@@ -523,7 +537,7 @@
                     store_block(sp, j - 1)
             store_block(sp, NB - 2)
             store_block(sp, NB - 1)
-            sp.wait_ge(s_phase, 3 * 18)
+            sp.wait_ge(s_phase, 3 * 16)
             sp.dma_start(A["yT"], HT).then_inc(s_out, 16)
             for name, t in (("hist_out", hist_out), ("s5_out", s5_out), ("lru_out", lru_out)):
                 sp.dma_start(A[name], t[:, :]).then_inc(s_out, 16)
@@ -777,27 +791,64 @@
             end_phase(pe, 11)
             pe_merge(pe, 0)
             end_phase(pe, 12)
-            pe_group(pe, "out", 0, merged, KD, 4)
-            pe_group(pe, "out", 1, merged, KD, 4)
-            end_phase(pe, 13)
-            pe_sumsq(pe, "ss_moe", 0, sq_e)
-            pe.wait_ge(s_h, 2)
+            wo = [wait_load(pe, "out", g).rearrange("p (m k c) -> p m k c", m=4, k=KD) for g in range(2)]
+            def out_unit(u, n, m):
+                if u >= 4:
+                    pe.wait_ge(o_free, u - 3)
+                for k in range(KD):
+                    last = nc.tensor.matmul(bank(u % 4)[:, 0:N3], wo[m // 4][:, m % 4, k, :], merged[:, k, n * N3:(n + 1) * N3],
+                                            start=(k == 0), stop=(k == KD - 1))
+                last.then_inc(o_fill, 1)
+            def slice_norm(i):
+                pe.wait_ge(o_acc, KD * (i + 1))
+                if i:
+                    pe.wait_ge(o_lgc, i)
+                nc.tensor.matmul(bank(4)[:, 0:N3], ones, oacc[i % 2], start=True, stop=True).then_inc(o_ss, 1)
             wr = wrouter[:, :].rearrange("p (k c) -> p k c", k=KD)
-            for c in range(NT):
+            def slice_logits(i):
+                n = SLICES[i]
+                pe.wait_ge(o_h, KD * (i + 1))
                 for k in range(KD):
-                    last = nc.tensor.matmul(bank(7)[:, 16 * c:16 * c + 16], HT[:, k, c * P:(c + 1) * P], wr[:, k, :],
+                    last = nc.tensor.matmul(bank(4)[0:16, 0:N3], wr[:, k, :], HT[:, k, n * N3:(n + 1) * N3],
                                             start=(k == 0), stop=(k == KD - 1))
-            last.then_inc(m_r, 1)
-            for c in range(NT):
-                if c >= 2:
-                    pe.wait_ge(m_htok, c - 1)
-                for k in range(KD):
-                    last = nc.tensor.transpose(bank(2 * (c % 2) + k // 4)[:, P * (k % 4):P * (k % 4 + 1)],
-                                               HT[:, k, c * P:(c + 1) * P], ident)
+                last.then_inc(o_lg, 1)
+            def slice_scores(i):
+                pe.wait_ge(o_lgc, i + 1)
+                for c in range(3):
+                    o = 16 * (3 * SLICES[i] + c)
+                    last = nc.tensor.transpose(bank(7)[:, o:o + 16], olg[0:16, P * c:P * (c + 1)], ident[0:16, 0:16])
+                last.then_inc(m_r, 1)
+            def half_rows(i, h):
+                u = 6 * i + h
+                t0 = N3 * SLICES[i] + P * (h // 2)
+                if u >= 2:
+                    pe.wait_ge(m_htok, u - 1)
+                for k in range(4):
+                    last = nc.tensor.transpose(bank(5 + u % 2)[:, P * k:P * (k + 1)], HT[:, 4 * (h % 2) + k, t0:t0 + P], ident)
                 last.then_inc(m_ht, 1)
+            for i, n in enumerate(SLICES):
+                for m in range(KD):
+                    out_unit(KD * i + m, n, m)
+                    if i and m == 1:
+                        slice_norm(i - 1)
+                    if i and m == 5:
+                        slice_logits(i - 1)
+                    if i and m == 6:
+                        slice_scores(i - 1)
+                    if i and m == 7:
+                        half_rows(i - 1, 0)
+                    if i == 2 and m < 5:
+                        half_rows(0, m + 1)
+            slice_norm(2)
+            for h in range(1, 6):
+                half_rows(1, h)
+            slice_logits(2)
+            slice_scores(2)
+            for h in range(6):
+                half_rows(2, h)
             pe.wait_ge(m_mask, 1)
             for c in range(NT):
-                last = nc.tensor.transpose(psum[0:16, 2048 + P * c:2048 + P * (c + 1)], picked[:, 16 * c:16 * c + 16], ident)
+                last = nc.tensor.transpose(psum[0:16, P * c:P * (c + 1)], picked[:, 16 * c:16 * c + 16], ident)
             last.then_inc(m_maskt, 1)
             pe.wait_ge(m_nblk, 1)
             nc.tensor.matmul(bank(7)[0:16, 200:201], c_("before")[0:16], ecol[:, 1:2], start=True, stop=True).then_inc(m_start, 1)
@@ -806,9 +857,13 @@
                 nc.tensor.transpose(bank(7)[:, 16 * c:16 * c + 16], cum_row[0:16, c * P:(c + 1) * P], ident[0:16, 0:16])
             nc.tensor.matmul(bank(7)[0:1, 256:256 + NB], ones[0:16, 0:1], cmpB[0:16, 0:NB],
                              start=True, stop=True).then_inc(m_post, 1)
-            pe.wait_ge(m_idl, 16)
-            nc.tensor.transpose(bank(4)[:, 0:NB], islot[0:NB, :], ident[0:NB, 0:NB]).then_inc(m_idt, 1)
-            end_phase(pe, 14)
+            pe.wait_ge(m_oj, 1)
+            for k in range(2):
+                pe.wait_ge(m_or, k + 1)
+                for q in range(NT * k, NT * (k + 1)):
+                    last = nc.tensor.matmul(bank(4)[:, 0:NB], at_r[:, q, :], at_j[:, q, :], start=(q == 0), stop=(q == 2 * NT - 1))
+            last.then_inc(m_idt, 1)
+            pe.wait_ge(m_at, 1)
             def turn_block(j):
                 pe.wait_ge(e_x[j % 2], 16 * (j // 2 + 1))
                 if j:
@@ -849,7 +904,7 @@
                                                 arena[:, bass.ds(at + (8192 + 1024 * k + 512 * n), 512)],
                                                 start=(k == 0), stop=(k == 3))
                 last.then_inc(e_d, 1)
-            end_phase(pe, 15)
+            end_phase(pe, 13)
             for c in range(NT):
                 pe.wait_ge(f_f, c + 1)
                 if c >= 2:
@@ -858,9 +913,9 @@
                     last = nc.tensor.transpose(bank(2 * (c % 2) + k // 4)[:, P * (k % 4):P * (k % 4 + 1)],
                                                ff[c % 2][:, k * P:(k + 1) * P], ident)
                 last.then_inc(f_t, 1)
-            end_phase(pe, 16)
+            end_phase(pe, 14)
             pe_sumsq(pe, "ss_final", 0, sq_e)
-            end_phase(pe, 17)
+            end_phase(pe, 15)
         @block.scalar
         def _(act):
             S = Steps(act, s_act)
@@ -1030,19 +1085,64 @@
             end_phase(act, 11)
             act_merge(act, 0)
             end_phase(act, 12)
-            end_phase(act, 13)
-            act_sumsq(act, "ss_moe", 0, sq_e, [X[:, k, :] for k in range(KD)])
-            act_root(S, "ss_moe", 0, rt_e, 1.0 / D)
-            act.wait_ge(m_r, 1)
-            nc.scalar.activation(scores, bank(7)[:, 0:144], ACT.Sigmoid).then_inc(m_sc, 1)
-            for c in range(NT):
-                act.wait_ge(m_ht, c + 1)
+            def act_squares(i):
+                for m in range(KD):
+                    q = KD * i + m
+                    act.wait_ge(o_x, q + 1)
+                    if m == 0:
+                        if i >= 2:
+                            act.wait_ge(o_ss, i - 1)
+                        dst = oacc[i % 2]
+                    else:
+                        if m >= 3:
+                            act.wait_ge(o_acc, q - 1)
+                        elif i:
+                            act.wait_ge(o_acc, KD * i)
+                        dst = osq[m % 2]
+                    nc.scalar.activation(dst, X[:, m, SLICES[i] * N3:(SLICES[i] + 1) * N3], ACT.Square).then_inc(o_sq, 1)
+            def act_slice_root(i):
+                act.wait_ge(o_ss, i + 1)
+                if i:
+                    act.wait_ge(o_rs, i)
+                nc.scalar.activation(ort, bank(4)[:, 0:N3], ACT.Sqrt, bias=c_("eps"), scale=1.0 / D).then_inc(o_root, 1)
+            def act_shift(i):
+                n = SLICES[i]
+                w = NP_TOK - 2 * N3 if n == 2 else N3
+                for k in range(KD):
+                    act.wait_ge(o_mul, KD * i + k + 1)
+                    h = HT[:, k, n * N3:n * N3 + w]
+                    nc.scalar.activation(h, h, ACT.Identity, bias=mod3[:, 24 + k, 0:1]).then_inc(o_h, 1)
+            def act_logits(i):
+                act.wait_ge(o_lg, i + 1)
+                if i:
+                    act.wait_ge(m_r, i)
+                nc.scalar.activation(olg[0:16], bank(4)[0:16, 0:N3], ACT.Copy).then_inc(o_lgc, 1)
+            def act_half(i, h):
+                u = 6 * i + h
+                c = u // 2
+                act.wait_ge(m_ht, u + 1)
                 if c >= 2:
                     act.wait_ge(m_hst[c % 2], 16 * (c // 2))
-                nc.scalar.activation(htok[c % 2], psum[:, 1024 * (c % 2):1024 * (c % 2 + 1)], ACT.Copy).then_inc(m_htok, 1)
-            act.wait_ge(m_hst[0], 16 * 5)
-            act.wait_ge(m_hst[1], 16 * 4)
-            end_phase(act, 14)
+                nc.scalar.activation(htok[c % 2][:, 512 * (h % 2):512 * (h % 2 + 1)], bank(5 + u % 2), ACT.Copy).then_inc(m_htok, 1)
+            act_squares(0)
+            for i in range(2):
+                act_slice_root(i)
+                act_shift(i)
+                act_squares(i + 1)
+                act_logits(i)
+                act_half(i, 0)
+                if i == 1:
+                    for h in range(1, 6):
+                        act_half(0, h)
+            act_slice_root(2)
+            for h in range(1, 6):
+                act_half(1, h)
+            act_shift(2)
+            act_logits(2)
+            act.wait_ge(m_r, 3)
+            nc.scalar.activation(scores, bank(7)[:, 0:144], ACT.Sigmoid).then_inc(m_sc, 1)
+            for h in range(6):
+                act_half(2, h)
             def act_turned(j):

+++

GOAL OF THE EXERCISE:
Copy all lines from the data that hold the word "picked".

SOLUTION FOR THIS EXERCISE:
-                last = nc.tensor.transpose(psum[0:16, 2048 + P * c:2048 + P * (c + 1)], picked[:, 16 * c:16 * c + 16], ident)
+                last = nc.tensor.transpose(psum[0:16, P * c:P * (c + 1)], picked[:, 16 * c:16 * c + 16], ident)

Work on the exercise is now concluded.